-- What you have to do --
Only the lines from the one holding "op0=ALU.subtract, op1=ALU.max, accum_out=e)" to the final line of the material below belong in the answer, transcribed exactly.

· · · · · · ·

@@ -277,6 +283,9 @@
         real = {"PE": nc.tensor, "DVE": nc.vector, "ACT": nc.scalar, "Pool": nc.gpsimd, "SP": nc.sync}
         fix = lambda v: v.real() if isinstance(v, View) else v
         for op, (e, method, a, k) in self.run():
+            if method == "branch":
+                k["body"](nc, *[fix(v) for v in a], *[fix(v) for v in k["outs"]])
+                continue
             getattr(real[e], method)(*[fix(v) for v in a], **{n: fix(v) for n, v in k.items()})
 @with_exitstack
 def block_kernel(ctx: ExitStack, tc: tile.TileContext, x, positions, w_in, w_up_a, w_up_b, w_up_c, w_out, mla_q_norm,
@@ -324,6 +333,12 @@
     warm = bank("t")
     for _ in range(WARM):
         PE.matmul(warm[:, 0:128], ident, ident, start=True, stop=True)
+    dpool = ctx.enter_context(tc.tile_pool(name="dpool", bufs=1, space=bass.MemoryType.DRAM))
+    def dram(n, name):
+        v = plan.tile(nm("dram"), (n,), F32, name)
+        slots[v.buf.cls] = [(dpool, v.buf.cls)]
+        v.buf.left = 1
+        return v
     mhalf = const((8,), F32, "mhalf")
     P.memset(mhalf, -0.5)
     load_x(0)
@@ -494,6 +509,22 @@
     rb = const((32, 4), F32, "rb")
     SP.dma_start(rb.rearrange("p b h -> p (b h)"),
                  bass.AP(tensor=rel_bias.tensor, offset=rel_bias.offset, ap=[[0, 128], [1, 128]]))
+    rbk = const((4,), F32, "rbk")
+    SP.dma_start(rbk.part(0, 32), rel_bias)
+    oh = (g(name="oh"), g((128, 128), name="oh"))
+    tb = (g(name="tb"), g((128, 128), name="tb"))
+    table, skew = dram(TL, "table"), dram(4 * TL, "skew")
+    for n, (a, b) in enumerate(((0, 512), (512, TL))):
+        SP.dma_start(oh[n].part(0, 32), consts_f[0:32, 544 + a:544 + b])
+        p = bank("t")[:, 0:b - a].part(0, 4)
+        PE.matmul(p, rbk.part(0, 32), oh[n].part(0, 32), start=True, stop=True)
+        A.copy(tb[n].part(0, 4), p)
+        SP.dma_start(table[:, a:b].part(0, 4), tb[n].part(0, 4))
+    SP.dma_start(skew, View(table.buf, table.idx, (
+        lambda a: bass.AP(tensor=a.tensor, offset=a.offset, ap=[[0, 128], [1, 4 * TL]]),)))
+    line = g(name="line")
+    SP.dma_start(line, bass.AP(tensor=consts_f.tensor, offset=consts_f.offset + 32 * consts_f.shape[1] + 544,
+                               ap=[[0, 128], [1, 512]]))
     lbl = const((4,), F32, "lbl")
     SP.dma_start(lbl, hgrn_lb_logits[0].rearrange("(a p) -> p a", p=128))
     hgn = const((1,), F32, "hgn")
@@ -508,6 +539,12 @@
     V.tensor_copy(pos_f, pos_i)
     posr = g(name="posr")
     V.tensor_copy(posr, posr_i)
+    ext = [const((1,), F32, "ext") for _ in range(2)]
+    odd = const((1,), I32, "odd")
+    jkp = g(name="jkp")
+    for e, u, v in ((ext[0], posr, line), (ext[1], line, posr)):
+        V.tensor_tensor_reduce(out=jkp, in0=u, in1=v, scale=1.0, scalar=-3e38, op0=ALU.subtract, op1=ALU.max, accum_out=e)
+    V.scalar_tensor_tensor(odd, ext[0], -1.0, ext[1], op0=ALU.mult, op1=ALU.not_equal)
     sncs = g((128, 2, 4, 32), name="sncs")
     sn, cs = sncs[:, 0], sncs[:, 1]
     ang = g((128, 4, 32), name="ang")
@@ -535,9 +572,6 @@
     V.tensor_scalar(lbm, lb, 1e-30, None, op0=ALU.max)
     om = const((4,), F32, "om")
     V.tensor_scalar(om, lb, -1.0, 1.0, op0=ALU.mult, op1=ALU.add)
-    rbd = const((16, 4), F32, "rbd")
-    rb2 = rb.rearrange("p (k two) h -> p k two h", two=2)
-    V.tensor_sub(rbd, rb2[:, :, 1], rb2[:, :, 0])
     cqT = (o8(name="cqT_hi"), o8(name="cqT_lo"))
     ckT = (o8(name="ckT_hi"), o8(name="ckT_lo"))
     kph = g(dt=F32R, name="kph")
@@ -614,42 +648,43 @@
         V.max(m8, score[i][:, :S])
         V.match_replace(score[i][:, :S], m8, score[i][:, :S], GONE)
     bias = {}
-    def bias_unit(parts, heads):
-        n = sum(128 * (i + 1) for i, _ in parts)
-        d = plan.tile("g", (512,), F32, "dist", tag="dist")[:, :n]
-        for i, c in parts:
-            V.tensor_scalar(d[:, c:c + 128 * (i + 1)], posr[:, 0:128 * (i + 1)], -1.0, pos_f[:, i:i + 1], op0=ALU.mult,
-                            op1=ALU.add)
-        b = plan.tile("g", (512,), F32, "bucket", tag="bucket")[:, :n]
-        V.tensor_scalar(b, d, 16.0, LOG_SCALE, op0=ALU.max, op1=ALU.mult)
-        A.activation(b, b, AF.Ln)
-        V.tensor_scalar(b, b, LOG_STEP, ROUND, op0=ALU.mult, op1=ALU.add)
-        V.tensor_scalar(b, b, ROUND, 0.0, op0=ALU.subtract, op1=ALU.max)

· · · · · · ·

-- Response to this exercise --
+        V.tensor_tensor_reduce(out=jkp, in0=u, in1=v, scale=1.0, scalar=-3e38, op0=ALU.subtract, op1=ALU.max, accum_out=e)
+    V.scalar_tensor_tensor(odd, ext[0], -1.0, ext[1], op0=ALU.mult, op1=ALU.not_equal)
     sncs = g((128, 2, 4, 32), name="sncs")
     sn, cs = sncs[:, 0], sncs[:, 1]
     ang = g((128, 4, 32), name="ang")
@@ -535,9 +572,6 @@
     V.tensor_scalar(lbm, lb, 1e-30, None, op0=ALU.max)
     om = const((4,), F32, "om")
     V.tensor_scalar(om, lb, -1.0, 1.0, op0=ALU.mult, op1=ALU.add)
-    rbd = const((16, 4), F32, "rbd")
-    rb2 = rb.rearrange("p (k two) h -> p k two h", two=2)
-    V.tensor_sub(rbd, rb2[:, :, 1], rb2[:, :, 0])
     cqT = (o8(name="cqT_hi"), o8(name="cqT_lo"))
     ckT = (o8(name="ckT_hi"), o8(name="ckT_lo"))
     kph = g(dt=F32R, name="kph")
@@ -614,42 +648,43 @@
         V.max(m8, score[i][:, :S])
         V.match_replace(score[i][:, :S], m8, score[i][:, :S], GONE)
     bias = {}
-    def bias_unit(parts, heads):
-        n = sum(128 * (i + 1) for i, _ in parts)
-        d = plan.tile("g", (512,), F32, "dist", tag="dist")[:, :n]
-        for i, c in parts:
-            V.tensor_scalar(d[:, c:c + 128 * (i + 1)], posr[:, 0:128 * (i + 1)], -1.0, pos_f[:, i:i + 1], op0=ALU.mult,
-                            op1=ALU.add)
-        b = plan.tile("g", (512,), F32, "bucket", tag="bucket")[:, :n]
-        V.tensor_scalar(b, d, 16.0, LOG_SCALE, op0=ALU.max, op1=ALU.mult)
-        A.activation(b, b, AF.Ln)
-        V.tensor_scalar(b, b, LOG_STEP, ROUND, op0=ALU.mult, op1=ALU.add)
-        V.tensor_scalar(b, b, ROUND, 0.0, op0=ALU.subtract, op1=ALU.max)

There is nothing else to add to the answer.